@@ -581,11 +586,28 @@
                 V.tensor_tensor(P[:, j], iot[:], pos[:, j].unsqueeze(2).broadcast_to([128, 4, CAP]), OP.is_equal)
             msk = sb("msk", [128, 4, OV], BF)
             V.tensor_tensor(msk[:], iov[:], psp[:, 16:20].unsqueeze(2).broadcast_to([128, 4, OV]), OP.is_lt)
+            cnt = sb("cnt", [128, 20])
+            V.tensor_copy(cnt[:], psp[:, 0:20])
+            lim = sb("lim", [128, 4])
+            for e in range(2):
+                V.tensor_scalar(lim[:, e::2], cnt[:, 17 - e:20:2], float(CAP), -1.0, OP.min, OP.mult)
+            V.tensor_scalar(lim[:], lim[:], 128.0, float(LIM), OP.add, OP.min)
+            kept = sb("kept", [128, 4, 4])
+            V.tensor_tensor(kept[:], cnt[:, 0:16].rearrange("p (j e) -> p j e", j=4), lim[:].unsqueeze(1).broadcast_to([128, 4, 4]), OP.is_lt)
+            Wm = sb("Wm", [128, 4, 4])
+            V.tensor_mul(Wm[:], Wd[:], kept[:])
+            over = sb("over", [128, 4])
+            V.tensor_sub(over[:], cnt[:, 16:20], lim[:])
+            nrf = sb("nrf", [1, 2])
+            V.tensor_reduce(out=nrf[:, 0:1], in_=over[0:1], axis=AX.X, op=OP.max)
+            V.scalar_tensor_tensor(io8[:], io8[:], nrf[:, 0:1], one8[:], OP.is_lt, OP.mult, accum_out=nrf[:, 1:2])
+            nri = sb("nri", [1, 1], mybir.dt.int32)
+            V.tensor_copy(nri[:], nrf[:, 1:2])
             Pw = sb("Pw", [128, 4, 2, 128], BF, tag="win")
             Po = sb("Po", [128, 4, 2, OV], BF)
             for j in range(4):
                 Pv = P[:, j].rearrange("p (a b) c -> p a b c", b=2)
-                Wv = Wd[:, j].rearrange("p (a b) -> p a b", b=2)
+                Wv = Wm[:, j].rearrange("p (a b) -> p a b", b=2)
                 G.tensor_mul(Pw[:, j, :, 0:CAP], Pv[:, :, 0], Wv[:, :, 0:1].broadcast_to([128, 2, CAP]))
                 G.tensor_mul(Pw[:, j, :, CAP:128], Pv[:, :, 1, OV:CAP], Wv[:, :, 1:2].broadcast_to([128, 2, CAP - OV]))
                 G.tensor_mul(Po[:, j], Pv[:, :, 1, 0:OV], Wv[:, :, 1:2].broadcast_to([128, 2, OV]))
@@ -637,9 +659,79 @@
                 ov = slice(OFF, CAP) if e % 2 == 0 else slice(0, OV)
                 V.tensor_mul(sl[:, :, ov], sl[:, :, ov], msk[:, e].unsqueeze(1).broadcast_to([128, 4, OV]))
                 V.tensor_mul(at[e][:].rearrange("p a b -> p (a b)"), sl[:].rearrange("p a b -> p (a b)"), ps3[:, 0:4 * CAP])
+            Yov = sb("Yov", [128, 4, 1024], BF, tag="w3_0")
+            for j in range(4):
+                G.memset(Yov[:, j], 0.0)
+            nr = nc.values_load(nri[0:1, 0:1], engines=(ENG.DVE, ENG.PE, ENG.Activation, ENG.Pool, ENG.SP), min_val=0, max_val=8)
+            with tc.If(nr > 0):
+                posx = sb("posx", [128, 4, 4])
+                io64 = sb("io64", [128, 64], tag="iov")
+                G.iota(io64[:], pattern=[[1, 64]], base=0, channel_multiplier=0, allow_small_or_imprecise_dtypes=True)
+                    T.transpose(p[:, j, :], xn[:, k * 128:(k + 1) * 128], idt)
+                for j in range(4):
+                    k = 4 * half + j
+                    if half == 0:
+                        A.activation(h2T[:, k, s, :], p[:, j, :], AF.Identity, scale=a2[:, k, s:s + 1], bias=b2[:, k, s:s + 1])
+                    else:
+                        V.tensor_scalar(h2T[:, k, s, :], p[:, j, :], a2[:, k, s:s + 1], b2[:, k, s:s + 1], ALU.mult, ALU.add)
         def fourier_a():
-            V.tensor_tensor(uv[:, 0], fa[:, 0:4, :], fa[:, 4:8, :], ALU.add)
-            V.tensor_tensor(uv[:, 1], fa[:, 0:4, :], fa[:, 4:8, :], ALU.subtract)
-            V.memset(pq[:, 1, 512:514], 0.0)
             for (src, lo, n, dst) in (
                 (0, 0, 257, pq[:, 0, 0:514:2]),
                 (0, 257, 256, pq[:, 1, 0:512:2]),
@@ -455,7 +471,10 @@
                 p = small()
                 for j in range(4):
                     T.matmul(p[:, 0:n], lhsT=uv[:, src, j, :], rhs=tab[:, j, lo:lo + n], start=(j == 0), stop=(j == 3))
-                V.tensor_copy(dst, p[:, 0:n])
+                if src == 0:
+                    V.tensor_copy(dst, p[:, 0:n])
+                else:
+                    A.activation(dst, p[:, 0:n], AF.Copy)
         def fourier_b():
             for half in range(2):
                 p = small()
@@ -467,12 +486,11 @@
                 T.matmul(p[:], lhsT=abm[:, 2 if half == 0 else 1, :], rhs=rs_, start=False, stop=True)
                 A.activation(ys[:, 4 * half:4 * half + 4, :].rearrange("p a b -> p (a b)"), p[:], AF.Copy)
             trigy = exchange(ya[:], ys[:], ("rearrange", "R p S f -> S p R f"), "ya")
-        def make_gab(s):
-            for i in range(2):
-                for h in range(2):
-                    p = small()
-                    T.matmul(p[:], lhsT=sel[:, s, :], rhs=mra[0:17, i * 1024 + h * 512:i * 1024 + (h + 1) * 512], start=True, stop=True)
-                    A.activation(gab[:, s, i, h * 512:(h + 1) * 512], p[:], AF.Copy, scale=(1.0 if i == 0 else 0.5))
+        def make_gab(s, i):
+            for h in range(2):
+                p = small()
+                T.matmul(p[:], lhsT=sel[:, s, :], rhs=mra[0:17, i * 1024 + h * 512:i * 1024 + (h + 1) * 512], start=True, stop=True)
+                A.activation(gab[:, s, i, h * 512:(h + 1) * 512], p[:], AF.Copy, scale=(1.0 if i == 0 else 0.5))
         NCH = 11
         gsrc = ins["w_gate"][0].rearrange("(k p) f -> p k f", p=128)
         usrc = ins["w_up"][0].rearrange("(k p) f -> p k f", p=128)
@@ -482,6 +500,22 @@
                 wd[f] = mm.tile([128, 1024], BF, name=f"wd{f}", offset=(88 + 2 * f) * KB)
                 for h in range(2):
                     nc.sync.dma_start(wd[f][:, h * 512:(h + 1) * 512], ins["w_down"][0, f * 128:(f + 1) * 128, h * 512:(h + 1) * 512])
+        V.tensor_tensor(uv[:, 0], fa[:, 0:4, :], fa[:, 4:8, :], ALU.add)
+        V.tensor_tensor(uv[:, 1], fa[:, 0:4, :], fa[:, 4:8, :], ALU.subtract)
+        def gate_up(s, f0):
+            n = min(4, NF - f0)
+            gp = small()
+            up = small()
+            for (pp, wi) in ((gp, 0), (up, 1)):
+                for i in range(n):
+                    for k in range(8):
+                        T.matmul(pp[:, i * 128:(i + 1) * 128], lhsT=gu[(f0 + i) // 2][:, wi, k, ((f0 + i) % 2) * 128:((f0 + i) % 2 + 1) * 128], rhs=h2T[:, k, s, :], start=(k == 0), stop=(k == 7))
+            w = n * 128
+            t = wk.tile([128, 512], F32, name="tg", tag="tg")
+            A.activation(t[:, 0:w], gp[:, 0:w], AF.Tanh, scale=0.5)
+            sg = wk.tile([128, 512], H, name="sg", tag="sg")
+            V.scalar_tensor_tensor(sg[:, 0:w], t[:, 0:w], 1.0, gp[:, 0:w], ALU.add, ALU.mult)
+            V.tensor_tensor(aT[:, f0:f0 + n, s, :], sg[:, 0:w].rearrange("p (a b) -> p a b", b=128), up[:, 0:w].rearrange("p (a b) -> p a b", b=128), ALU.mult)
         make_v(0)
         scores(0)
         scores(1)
****
**Action item**
Quote, word for word, every line from the top of the entries through the line that holds "4, OV]), OP.is_lt)".

**Answer space**
@@ -581,11 +586,28 @@
                 V.tensor_tensor(P[:, j], iot[:], pos[:, j].unsqueeze(2).broadcast_to([128, 4, CAP]), OP.is_equal)
             msk = sb("msk", [128, 4, OV], BF)
             V.tensor_tensor(msk[:], iov[:], psp[:, 16:20].unsqueeze(2).broadcast_to([128, 4, OV]), OP.is_lt)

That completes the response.